:: Work to be completed ::
Go through the material line by line and copy each one with the word "makes".

※

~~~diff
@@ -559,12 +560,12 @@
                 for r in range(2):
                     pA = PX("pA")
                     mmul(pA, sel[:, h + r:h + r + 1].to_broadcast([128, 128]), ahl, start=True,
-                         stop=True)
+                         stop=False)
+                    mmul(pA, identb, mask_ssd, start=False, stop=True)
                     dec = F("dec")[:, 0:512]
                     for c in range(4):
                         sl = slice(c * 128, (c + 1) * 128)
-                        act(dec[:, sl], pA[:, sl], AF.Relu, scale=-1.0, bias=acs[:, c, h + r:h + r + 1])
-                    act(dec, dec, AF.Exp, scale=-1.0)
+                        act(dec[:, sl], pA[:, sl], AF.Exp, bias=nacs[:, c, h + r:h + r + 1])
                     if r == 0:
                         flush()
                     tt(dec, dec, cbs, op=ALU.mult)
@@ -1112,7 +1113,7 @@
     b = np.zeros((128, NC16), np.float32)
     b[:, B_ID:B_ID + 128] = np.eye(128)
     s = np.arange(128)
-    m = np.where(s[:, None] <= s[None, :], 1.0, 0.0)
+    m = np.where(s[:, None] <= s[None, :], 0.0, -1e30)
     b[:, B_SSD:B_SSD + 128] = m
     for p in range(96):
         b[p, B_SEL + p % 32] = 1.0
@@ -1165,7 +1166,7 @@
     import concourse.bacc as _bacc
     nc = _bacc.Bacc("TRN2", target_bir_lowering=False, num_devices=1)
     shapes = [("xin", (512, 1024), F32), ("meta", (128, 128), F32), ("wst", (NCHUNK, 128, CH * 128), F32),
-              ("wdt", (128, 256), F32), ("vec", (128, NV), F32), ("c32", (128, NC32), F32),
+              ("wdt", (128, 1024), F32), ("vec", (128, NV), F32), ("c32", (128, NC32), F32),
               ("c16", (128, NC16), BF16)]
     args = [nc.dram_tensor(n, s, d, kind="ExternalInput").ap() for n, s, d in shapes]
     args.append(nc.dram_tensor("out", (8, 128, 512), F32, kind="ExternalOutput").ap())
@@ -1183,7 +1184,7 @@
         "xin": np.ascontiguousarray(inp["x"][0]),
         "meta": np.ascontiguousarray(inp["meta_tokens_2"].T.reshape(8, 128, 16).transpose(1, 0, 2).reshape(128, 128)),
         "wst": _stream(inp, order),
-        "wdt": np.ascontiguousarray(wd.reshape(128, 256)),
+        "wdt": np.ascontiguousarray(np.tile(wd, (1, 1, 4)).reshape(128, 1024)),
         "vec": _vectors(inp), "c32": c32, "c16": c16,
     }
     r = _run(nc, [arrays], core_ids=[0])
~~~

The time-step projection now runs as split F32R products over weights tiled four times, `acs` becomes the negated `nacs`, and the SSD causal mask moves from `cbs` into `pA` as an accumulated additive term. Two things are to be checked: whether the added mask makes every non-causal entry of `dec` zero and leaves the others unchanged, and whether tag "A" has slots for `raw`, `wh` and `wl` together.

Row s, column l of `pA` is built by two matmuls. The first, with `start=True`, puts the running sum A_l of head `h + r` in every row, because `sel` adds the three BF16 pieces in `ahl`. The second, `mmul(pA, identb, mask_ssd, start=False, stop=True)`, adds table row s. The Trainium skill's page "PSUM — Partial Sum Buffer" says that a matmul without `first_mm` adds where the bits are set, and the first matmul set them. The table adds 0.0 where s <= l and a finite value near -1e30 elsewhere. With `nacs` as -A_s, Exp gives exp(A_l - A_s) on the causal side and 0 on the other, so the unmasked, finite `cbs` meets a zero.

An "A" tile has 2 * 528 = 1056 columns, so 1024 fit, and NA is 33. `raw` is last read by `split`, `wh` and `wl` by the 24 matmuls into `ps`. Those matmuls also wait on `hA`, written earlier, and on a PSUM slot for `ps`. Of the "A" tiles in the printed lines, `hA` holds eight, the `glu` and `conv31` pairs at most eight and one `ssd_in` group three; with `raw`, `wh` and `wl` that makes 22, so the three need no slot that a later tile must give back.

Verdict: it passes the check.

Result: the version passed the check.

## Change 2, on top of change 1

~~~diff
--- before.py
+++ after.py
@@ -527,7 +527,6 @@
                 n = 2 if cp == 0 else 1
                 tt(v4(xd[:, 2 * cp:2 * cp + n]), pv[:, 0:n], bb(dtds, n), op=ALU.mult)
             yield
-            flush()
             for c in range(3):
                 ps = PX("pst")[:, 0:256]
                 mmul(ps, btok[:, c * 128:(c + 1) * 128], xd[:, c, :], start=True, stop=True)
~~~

※

:: Output for this exercise ::
The time-step projection now runs as split F32R products over weights tiled four times, `acs` becomes the negated `nacs`, and the SSD causal mask moves from `cbs` into `pA` as an accumulated additive term. Two things are to be checked: whether the added mask makes every non-causal entry of `dec` zero and leaves the others unchanged, and whether tag "A" has slots for `raw`, `wh` and `wl` together.
An "A" tile has 2 * 528 = 1056 columns, so 1024 fit, and NA is 33. `raw` is last read by `split`, `wh` and `wl` by the 24 matmuls into `ps`. Those matmuls also wait on `hA`, written earlier, and on a PSUM slot for `ps`. Of the "A" tiles in the printed lines, `hA` holds eight, the `glu` and `conv31` pairs at most eight and one `ssd_in` group three; with `raw`, `wh` and `wl` that makes 22, so the three need no slot that a later tile must give back.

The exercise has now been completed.